*About this exercise*. Count the lines below containing "units". Number only.
(The data)
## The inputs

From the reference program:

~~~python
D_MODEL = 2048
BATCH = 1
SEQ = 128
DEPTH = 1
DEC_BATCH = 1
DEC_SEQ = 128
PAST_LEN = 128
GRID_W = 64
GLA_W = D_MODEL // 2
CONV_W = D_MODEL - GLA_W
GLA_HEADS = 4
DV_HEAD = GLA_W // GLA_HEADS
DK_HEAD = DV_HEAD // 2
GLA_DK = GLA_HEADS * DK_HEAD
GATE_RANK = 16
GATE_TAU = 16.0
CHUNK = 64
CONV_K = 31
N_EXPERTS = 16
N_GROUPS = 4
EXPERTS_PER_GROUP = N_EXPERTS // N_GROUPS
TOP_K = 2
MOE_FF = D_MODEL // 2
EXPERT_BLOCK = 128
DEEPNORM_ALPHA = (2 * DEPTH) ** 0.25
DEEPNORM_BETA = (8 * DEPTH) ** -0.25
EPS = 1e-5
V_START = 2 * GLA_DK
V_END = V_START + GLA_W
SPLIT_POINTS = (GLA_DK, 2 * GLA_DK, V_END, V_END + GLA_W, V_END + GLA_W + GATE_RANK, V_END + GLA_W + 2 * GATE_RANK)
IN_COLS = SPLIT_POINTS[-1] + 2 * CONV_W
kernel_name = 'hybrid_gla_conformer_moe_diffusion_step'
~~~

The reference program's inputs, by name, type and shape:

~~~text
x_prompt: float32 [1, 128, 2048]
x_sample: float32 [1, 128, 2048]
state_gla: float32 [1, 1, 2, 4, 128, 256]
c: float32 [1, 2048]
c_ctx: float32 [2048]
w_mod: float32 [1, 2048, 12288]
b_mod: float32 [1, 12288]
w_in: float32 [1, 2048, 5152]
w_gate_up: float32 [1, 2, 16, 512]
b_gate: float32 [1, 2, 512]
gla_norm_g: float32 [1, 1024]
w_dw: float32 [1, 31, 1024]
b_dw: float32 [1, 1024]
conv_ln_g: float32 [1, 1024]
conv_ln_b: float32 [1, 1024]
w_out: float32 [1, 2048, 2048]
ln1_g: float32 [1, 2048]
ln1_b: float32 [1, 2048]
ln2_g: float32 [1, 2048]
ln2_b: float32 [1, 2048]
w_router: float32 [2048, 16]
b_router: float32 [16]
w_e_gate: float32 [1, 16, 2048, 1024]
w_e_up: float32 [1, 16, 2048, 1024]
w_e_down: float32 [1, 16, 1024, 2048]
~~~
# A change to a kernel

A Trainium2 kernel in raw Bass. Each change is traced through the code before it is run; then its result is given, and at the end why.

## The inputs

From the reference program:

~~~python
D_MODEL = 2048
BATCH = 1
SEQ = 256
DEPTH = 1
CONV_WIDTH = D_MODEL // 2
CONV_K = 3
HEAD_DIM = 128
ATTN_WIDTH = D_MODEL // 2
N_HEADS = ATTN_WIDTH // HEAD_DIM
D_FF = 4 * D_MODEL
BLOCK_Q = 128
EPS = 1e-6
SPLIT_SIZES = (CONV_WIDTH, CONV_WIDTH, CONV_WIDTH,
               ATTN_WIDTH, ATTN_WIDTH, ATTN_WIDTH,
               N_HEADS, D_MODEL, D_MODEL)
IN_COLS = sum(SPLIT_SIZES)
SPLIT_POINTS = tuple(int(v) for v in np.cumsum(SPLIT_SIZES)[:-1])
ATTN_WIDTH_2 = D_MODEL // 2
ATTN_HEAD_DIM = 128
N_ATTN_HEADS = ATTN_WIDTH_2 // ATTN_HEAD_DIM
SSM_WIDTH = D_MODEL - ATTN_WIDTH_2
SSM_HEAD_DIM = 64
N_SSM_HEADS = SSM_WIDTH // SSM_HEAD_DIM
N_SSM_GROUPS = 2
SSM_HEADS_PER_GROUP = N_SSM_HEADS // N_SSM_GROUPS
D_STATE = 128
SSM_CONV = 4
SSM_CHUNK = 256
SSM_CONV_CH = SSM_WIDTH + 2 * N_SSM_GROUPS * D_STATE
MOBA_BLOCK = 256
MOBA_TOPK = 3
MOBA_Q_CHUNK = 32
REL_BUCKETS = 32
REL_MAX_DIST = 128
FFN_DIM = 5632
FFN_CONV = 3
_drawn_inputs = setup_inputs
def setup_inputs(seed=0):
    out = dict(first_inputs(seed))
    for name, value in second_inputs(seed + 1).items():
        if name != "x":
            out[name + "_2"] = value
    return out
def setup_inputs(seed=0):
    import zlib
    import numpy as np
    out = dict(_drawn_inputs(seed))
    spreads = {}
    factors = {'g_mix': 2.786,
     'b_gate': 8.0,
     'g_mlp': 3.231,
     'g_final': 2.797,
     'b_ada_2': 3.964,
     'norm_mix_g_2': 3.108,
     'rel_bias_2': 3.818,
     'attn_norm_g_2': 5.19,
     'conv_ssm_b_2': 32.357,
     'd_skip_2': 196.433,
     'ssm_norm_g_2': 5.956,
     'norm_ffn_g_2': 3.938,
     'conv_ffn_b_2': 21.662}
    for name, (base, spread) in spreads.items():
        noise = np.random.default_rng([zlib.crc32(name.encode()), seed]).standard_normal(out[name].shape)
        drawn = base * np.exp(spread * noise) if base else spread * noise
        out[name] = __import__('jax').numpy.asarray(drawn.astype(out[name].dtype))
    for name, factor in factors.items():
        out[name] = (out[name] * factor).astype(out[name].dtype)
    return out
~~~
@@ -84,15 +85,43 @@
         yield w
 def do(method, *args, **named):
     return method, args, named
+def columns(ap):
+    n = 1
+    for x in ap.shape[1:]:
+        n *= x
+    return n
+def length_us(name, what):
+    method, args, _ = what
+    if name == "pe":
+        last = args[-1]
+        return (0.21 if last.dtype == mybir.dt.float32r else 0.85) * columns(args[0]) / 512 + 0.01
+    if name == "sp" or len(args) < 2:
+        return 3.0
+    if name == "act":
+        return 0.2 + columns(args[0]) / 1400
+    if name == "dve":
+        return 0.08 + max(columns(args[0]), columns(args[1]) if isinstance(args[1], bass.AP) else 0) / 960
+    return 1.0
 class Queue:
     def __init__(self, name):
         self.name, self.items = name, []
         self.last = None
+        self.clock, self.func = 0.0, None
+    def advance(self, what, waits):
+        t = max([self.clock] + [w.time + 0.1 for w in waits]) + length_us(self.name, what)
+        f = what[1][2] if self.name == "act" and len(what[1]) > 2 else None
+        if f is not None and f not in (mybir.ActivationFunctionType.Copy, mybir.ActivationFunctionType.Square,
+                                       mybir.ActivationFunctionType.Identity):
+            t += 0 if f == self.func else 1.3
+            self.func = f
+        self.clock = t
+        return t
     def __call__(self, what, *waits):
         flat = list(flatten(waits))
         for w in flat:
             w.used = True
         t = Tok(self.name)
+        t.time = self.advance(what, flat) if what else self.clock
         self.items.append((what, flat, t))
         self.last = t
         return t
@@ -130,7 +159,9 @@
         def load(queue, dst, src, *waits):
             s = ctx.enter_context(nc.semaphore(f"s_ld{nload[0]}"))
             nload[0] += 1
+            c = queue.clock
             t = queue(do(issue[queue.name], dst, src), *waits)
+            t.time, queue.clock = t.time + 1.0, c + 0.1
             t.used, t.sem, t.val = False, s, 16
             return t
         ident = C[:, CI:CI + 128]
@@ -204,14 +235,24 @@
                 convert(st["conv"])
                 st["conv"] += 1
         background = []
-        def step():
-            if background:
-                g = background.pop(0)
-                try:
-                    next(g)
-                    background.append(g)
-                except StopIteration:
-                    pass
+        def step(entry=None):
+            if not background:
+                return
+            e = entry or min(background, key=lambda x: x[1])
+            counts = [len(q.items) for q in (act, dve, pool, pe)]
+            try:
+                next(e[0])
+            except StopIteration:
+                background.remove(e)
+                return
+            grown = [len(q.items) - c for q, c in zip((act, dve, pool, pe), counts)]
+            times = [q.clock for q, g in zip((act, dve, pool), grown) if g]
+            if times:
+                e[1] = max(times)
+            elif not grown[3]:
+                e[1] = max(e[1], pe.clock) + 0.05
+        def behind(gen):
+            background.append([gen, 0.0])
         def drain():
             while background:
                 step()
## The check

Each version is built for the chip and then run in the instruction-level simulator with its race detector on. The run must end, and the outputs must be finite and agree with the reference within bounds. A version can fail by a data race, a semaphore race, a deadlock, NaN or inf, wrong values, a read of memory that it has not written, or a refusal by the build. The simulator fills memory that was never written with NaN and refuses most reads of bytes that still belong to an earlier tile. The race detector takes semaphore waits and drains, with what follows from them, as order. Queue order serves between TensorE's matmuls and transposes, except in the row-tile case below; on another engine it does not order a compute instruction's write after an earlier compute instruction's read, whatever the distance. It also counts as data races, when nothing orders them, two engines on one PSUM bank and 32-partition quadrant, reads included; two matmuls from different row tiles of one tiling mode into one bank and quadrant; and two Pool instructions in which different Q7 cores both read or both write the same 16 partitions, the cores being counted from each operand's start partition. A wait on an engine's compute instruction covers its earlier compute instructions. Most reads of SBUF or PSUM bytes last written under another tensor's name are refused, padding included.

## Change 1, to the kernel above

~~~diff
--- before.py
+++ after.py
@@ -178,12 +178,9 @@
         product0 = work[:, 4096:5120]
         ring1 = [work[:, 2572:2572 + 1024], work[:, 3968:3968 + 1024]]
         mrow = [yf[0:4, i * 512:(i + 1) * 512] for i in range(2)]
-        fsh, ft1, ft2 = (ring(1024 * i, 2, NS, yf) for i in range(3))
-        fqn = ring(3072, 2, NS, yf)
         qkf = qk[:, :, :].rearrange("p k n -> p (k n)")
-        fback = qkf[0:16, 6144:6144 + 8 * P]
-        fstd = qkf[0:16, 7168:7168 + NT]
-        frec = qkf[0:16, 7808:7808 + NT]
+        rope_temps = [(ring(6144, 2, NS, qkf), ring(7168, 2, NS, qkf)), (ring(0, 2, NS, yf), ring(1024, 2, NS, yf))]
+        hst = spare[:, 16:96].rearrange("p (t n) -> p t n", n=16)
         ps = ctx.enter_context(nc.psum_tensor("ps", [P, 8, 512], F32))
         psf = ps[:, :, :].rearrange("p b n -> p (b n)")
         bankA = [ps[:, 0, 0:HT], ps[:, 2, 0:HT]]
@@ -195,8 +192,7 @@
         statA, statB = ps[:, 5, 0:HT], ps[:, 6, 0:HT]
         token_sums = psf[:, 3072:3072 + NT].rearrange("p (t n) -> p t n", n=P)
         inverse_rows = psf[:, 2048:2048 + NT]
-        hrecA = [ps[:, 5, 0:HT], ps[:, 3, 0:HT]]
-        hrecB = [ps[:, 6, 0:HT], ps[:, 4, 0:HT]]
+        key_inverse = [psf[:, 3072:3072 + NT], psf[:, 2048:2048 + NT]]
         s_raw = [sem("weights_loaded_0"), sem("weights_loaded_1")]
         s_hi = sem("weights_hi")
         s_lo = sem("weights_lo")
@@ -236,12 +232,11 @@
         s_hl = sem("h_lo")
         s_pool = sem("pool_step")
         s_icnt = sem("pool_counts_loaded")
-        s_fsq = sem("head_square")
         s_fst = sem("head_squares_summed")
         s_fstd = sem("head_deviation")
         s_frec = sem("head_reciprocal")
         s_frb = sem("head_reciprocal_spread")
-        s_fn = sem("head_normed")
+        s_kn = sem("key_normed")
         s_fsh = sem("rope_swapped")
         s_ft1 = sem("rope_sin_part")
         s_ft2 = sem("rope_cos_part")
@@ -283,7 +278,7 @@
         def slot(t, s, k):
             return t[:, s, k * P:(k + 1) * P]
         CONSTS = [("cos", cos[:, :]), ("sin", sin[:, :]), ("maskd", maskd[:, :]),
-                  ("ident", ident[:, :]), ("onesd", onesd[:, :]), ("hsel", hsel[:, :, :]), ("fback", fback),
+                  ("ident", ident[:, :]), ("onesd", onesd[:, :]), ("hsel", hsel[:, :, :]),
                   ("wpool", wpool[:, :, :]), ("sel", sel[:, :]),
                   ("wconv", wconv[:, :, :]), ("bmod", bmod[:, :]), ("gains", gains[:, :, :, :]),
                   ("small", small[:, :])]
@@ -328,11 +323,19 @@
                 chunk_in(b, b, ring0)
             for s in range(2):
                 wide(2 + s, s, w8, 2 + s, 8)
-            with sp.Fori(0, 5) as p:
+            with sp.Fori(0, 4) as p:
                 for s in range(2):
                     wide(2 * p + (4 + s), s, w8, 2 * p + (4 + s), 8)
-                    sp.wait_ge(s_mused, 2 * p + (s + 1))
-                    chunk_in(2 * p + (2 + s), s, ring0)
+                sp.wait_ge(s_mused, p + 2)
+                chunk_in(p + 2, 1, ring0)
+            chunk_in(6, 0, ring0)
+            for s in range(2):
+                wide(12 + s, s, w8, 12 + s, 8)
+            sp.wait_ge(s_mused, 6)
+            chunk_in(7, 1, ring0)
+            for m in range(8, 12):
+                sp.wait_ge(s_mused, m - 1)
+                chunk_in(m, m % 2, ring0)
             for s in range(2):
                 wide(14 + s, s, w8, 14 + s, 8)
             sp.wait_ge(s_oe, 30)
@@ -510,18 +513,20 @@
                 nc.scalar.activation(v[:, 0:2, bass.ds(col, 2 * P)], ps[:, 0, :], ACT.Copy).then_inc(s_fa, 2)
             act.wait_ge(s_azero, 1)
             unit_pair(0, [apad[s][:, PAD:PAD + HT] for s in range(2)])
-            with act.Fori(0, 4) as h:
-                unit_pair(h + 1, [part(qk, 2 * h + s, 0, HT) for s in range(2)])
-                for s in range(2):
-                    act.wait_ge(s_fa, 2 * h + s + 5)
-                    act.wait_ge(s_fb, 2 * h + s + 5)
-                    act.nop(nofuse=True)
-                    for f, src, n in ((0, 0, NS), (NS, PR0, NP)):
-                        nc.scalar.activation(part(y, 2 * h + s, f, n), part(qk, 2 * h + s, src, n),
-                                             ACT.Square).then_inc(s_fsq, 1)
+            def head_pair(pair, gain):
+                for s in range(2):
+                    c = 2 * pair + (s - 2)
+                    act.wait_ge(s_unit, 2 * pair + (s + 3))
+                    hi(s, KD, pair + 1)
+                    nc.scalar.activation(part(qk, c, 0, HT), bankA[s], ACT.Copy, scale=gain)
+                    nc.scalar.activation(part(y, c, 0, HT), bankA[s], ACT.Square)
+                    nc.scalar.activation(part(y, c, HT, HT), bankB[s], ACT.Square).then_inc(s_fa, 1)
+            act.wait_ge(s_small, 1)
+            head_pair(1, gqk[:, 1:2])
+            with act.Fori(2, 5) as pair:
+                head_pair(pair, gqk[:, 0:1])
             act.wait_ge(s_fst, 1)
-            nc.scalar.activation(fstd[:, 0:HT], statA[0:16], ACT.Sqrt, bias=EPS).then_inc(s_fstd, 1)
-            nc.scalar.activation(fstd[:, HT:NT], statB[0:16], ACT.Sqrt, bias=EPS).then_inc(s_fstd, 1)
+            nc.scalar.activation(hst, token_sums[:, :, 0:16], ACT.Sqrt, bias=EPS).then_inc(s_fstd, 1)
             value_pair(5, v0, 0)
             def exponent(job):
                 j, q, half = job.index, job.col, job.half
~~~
(End The data)
(The data)
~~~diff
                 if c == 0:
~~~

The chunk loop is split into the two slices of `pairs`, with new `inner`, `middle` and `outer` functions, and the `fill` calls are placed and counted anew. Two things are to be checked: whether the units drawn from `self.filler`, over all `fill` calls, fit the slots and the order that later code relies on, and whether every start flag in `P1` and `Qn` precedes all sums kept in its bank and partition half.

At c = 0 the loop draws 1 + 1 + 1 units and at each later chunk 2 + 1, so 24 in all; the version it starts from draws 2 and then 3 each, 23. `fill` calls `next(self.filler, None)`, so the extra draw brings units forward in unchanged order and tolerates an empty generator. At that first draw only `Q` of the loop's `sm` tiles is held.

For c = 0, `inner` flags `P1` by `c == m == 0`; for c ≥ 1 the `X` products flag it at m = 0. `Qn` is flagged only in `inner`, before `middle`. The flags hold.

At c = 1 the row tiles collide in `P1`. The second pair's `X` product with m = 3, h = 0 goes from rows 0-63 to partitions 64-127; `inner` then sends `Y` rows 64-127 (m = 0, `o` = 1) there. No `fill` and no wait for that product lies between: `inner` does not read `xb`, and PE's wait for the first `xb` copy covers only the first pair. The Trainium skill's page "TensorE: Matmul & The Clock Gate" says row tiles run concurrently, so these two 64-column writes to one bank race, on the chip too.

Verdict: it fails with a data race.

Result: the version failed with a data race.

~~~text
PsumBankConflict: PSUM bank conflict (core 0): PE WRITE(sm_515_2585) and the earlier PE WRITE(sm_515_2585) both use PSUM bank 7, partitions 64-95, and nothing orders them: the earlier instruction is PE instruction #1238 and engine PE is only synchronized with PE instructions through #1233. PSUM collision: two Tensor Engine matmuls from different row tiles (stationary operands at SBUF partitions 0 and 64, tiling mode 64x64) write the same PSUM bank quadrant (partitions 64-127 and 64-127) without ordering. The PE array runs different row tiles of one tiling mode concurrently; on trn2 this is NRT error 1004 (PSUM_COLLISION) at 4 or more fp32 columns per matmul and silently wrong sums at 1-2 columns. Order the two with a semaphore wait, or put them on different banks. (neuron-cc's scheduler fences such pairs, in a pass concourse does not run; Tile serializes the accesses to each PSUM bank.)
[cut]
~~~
(End The data)
*Your solution*. 2